• SUPPLIED MATERIAL:
:::::

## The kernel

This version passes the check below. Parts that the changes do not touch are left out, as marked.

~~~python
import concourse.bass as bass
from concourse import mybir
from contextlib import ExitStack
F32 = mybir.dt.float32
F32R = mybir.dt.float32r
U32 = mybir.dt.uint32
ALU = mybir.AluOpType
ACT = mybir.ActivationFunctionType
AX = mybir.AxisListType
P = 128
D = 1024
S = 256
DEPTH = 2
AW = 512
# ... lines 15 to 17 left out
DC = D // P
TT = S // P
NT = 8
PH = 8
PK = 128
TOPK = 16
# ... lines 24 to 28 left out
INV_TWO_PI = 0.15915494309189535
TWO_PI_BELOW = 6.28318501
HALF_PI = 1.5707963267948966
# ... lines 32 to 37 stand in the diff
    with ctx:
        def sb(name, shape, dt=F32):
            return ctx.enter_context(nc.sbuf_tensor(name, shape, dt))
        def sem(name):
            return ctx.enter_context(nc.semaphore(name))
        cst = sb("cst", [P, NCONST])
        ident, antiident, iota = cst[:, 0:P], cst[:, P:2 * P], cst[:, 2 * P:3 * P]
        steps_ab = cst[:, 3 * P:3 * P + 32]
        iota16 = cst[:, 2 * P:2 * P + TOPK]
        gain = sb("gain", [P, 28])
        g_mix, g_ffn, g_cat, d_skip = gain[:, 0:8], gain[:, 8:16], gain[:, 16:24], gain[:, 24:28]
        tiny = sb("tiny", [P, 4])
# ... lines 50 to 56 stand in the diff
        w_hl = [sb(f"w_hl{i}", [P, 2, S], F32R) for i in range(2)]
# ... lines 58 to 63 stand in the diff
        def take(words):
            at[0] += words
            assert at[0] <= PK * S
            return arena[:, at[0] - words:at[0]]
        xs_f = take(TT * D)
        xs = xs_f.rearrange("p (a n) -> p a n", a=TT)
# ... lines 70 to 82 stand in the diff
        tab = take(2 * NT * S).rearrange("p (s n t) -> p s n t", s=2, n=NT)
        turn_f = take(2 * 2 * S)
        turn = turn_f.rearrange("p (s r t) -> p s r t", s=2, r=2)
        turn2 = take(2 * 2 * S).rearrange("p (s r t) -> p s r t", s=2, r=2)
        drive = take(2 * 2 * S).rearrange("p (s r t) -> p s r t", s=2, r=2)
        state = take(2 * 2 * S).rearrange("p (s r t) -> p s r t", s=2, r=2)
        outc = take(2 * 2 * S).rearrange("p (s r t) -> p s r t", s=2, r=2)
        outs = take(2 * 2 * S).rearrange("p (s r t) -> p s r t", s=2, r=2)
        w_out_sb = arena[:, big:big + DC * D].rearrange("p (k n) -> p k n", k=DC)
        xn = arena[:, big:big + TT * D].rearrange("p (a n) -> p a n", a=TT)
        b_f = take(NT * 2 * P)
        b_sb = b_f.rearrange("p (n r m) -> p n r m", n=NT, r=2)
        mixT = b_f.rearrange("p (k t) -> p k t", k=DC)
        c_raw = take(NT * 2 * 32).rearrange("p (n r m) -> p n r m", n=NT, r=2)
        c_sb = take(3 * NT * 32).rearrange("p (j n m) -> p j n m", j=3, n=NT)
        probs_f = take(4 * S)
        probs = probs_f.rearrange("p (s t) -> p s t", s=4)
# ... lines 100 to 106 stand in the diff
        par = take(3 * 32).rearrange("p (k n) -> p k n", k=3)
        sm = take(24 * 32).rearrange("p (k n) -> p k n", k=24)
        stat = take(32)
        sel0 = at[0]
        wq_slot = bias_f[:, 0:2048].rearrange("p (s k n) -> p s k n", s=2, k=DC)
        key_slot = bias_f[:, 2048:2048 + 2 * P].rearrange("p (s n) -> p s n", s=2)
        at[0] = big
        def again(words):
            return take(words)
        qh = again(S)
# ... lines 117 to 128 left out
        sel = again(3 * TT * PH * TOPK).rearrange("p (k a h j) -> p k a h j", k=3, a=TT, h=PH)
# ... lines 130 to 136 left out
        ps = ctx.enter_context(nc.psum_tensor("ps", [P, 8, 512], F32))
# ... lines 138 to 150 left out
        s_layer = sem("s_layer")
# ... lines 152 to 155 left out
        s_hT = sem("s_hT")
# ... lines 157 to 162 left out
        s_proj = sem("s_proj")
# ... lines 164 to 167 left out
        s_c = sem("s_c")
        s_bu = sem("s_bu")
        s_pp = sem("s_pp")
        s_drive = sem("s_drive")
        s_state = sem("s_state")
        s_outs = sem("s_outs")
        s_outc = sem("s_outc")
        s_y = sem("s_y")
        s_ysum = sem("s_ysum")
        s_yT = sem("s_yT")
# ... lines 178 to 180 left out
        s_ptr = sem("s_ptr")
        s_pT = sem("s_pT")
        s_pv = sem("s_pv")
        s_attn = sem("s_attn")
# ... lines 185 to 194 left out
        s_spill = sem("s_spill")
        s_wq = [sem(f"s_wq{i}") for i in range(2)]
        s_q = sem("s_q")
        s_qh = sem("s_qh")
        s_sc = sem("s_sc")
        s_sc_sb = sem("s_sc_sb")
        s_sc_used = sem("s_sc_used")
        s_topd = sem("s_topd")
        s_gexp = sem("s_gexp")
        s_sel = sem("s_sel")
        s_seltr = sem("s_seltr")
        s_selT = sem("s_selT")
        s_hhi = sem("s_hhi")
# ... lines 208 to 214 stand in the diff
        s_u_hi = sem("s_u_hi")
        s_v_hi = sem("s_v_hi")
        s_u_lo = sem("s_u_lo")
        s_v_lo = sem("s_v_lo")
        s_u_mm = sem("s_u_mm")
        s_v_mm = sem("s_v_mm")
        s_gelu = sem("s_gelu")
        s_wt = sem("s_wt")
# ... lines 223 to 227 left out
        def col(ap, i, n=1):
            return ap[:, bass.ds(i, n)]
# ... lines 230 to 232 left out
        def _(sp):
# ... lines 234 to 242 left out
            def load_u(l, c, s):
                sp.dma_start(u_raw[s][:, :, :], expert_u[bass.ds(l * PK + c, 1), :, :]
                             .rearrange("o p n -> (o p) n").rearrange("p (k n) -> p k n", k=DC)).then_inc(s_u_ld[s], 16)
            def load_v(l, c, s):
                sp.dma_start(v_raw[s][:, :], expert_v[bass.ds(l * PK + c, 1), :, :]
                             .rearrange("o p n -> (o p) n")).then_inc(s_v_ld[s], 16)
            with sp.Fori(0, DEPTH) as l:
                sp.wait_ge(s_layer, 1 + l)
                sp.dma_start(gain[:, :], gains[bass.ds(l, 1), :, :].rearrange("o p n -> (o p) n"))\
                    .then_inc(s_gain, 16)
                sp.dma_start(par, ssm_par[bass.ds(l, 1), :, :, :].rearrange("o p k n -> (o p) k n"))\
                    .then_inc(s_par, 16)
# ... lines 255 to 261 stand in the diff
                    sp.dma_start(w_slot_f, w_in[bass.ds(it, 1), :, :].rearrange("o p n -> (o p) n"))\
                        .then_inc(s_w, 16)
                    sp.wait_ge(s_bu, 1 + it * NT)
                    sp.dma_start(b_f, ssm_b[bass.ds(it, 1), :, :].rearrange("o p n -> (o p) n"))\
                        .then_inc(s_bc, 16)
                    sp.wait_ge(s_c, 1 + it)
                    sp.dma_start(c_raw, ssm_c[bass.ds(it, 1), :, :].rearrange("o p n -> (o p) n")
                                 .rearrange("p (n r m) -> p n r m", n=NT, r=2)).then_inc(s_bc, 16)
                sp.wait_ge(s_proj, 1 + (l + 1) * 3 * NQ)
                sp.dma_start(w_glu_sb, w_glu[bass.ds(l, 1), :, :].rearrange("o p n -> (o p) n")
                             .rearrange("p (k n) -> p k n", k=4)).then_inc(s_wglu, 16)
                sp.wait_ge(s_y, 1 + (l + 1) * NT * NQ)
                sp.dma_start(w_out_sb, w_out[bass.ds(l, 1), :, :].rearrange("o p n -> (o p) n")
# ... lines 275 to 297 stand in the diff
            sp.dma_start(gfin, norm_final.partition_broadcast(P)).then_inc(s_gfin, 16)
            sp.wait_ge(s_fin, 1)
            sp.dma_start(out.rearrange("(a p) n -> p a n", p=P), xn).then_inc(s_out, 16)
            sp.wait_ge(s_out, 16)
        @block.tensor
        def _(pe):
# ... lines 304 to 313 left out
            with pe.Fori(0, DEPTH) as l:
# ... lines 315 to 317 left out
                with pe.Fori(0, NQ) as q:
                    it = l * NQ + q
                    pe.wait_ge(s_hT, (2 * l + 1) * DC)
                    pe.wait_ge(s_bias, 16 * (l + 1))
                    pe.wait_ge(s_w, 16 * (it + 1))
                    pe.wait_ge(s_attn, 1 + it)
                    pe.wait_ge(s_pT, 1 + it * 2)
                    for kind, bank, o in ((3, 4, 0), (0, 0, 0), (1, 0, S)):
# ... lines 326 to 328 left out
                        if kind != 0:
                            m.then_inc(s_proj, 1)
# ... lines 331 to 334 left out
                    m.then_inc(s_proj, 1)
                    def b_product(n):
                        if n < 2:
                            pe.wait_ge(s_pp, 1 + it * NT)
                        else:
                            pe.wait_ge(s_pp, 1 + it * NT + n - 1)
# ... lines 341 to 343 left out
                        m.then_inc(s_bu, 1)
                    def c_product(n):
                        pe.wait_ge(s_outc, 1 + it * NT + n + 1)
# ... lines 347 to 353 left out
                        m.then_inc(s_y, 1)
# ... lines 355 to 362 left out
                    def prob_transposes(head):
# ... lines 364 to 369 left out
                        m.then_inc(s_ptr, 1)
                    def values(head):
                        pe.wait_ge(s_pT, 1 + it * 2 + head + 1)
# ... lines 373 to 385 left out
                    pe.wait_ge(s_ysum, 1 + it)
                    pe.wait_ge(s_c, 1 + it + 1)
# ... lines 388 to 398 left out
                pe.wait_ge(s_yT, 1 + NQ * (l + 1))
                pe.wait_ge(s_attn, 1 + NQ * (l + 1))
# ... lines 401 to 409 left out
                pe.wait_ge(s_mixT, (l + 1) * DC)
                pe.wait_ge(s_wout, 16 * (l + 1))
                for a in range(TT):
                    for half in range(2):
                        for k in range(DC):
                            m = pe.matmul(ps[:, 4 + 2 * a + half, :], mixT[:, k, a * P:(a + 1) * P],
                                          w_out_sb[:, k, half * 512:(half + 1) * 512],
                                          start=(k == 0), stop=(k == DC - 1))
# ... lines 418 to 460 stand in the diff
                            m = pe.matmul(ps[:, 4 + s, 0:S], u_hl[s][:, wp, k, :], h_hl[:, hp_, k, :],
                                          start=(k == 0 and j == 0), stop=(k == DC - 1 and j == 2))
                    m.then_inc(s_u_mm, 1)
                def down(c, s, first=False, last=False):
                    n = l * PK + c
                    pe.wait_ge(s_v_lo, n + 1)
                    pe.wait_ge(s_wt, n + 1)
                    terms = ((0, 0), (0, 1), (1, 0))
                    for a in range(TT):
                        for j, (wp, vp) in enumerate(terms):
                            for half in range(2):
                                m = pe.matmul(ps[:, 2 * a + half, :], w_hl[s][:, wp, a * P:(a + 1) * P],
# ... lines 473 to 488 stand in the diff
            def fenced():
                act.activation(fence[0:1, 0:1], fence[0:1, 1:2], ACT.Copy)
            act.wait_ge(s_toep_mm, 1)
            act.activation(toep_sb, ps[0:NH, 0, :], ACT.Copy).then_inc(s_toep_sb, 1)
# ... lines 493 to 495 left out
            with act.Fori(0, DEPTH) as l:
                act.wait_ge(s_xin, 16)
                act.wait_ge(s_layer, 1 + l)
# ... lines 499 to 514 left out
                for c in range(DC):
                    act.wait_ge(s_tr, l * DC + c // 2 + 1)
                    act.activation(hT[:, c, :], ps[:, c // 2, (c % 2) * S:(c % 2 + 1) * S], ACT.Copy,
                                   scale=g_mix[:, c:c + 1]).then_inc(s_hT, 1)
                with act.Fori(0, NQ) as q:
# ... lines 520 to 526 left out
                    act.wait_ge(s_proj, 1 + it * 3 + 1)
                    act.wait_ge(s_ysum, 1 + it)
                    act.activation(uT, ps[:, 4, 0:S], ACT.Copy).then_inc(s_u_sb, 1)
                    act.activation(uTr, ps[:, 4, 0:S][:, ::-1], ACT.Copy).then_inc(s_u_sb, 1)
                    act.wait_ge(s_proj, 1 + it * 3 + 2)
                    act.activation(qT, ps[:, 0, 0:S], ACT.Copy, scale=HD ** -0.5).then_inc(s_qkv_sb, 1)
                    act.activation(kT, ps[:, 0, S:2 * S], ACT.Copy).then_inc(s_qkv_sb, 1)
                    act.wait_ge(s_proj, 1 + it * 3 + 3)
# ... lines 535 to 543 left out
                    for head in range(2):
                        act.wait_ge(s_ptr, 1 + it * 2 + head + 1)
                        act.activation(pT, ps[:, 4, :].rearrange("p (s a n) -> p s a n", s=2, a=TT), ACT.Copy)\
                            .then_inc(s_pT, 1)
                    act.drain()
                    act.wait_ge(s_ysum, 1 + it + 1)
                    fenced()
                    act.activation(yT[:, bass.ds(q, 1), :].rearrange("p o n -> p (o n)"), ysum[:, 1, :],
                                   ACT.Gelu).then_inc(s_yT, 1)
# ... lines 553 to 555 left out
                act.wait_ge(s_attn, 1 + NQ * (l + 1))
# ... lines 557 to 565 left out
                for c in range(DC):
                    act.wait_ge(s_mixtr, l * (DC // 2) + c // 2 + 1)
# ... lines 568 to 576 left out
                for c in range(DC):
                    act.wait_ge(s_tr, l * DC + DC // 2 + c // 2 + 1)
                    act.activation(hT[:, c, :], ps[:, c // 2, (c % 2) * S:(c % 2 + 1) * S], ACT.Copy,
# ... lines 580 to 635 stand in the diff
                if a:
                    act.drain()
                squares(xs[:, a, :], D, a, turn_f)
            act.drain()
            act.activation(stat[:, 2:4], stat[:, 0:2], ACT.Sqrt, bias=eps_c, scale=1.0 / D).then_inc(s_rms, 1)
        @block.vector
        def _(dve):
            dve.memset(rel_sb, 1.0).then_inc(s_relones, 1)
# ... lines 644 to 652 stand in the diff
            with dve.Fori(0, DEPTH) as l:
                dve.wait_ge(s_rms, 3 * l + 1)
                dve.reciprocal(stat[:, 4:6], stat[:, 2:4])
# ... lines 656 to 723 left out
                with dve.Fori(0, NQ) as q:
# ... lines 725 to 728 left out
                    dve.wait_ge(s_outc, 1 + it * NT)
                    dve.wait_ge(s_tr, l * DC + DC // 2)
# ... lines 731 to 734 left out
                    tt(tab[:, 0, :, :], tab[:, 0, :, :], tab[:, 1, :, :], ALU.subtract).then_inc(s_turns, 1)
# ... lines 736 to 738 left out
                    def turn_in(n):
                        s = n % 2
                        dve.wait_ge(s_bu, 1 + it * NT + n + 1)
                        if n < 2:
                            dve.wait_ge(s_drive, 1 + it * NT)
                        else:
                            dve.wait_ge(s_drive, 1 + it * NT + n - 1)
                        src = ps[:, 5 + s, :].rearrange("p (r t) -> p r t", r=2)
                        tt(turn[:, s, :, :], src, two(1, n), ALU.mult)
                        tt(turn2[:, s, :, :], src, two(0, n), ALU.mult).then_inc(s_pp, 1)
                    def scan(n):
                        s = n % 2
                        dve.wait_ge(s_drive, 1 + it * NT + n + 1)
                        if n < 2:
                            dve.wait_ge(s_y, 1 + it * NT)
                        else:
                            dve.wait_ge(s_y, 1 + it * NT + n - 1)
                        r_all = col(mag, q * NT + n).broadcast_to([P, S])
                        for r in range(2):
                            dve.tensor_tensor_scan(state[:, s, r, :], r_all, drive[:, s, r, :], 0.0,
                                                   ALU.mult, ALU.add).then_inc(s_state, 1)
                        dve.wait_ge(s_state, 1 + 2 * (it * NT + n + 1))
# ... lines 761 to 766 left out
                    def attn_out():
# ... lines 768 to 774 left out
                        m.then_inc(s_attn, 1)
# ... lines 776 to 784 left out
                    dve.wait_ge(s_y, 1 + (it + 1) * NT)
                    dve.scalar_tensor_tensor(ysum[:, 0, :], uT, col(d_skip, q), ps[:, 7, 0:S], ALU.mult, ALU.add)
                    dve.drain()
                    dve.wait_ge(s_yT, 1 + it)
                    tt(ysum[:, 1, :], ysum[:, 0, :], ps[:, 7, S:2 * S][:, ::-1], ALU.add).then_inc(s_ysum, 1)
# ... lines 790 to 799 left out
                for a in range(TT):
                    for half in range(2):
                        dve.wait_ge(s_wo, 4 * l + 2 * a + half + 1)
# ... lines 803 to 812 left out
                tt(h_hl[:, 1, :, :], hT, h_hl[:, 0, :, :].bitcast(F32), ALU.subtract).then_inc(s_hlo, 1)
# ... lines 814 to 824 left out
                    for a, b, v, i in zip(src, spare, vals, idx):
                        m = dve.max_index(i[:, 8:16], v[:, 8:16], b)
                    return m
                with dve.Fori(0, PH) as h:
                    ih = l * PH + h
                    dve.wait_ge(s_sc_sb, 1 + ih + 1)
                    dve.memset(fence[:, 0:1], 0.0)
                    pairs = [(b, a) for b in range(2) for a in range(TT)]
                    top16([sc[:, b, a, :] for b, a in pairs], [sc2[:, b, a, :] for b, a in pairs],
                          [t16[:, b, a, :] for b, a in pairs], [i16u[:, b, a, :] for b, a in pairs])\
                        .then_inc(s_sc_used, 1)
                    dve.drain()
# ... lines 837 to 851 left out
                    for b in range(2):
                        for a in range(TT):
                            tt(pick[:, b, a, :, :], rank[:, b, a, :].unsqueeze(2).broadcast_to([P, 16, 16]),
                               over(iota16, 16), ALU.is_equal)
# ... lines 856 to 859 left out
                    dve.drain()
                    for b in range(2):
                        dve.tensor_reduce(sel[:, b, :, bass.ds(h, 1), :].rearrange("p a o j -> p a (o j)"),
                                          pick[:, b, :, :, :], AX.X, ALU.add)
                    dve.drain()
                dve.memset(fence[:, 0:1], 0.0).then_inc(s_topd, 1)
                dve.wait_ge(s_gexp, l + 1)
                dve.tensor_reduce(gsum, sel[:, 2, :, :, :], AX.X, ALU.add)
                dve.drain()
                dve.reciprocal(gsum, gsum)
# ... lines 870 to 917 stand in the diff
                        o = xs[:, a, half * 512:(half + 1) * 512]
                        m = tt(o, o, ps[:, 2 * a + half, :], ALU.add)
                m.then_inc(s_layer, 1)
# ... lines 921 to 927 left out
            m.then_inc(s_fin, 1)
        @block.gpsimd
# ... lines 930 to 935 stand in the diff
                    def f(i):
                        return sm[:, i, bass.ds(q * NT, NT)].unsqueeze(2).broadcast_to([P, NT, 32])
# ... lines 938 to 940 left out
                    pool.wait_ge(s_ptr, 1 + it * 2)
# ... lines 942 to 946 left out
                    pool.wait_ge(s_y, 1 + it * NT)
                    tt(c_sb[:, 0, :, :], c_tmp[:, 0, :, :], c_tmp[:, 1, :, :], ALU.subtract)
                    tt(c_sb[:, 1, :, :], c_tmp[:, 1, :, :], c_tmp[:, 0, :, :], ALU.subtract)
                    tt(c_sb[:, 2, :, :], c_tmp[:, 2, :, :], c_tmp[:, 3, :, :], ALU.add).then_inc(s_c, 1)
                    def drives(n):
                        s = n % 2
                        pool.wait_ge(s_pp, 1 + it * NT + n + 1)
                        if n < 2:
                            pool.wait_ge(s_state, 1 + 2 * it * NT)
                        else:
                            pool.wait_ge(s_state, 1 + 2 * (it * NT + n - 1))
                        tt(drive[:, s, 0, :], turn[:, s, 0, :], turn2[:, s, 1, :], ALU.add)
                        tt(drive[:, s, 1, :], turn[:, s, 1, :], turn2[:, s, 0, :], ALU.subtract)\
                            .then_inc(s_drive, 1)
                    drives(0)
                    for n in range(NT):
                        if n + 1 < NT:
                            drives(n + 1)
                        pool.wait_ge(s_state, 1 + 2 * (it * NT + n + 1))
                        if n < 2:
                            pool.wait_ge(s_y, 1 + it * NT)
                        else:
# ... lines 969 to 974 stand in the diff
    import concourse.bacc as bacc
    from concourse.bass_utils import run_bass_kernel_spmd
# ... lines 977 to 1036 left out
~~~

:::::

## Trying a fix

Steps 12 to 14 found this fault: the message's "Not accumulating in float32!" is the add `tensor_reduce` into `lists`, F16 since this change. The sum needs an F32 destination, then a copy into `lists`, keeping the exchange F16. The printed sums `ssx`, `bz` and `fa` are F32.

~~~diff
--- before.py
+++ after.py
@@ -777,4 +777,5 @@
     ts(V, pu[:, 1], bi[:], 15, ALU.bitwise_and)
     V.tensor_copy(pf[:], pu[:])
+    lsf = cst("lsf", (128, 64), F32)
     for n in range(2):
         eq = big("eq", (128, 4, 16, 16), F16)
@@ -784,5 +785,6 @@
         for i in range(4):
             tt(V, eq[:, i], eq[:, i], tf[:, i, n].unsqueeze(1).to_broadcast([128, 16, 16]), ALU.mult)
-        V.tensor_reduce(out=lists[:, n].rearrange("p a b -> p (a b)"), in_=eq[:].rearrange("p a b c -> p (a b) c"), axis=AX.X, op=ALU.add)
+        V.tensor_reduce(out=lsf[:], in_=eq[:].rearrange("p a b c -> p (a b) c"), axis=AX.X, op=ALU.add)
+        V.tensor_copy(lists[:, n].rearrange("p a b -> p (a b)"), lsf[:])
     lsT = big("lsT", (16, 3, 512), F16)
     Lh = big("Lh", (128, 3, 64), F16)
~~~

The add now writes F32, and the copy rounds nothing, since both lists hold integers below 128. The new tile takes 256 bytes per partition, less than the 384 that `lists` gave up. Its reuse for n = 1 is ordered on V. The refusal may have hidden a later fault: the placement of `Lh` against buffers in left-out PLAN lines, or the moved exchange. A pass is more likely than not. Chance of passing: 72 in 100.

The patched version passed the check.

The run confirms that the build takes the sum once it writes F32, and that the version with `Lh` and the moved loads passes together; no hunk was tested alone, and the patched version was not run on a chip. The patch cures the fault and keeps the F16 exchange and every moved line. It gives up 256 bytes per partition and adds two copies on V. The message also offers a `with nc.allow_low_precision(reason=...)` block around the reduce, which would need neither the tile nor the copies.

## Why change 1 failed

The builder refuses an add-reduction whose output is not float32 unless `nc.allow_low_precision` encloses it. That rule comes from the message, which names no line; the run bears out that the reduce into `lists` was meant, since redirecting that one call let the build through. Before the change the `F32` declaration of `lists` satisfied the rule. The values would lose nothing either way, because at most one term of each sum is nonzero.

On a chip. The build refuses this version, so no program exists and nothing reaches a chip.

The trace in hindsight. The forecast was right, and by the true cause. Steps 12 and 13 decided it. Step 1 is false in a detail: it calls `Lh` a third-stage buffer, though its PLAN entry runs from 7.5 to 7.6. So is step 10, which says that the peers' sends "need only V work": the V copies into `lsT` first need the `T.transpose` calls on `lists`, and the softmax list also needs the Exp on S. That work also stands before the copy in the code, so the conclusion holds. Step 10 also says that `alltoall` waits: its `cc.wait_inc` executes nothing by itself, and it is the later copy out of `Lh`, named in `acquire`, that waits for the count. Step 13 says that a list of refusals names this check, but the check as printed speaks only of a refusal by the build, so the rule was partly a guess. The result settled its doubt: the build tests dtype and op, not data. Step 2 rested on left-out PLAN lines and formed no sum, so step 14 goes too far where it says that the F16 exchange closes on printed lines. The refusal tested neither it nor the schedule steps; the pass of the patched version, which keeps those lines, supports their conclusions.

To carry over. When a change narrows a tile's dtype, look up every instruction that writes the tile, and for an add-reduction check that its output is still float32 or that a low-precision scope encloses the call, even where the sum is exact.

:::::

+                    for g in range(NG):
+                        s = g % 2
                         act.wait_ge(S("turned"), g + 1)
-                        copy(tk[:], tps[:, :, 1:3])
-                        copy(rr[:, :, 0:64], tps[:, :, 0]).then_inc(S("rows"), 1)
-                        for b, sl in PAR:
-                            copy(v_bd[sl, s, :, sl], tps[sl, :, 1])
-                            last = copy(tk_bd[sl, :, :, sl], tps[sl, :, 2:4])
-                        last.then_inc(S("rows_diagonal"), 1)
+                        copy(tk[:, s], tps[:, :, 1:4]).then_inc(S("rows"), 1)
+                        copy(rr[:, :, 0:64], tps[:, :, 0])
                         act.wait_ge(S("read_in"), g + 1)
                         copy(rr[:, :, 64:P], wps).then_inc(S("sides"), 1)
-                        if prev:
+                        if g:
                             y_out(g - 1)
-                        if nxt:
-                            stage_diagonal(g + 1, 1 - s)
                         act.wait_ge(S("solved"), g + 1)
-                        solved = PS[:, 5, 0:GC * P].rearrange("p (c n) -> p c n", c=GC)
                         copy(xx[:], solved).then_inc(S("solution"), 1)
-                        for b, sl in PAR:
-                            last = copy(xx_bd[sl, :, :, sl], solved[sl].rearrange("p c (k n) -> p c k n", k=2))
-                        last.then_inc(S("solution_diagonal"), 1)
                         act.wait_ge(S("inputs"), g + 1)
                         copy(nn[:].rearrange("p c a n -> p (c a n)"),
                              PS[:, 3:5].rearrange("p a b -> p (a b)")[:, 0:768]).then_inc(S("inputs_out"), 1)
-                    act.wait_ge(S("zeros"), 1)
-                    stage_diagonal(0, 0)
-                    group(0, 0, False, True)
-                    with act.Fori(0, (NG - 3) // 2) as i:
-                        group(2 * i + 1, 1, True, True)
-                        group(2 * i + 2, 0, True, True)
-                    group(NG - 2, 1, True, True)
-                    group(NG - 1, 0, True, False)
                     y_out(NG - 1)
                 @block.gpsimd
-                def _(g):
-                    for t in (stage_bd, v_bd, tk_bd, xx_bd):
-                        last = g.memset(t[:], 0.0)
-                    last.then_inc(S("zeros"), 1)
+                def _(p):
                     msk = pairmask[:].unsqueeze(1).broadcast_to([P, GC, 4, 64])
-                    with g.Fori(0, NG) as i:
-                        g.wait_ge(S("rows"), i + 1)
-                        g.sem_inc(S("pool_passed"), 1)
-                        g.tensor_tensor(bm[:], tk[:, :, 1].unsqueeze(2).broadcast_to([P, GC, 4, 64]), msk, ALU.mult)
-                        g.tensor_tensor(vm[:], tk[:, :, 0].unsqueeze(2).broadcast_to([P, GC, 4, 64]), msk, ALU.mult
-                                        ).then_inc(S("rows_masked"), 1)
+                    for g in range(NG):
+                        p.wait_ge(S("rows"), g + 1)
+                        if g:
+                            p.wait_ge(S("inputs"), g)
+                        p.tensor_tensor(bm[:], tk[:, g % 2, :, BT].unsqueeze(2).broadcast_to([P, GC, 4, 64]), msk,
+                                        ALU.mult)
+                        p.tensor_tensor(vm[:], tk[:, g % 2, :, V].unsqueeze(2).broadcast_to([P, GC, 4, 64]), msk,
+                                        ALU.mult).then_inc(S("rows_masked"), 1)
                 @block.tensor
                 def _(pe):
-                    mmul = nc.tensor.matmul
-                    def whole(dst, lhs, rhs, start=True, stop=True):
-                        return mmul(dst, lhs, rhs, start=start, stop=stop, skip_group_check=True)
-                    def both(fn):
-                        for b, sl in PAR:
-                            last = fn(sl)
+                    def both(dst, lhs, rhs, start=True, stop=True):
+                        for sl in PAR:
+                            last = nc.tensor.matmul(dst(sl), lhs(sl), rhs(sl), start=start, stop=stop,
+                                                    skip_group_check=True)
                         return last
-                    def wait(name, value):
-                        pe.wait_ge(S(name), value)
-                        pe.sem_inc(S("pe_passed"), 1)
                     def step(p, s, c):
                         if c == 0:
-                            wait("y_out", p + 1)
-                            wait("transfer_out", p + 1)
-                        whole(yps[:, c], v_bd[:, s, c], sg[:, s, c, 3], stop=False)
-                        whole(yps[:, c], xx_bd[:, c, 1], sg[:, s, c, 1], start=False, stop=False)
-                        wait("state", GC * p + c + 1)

:::::

• TASK GOAL: Give back precisely the lines above that start at the line containing "PS[:, 5, 0:GC" and end at the line containing "0, False, True)", inclusive. No other lines belong in the output.

• SOLUTION TO THIS EXERCISE:
-                        solved = PS[:, 5, 0:GC * P].rearrange("p (c n) -> p c n", c=GC)
                         copy(xx[:], solved).then_inc(S("solution"), 1)
-                        for b, sl in PAR:
-                            last = copy(xx_bd[sl, :, :, sl], solved[sl].rearrange("p c (k n) -> p c k n", k=2))
-                        last.then_inc(S("solution_diagonal"), 1)
                         act.wait_ge(S("inputs"), g + 1)
                         copy(nn[:].rearrange("p c a n -> p (c a n)"),
                              PS[:, 3:5].rearrange("p a b -> p (a b)")[:, 0:768]).then_inc(S("inputs_out"), 1)
-                    act.wait_ge(S("zeros"), 1)
-                    stage_diagonal(0, 0)
-                    group(0, 0, False, True)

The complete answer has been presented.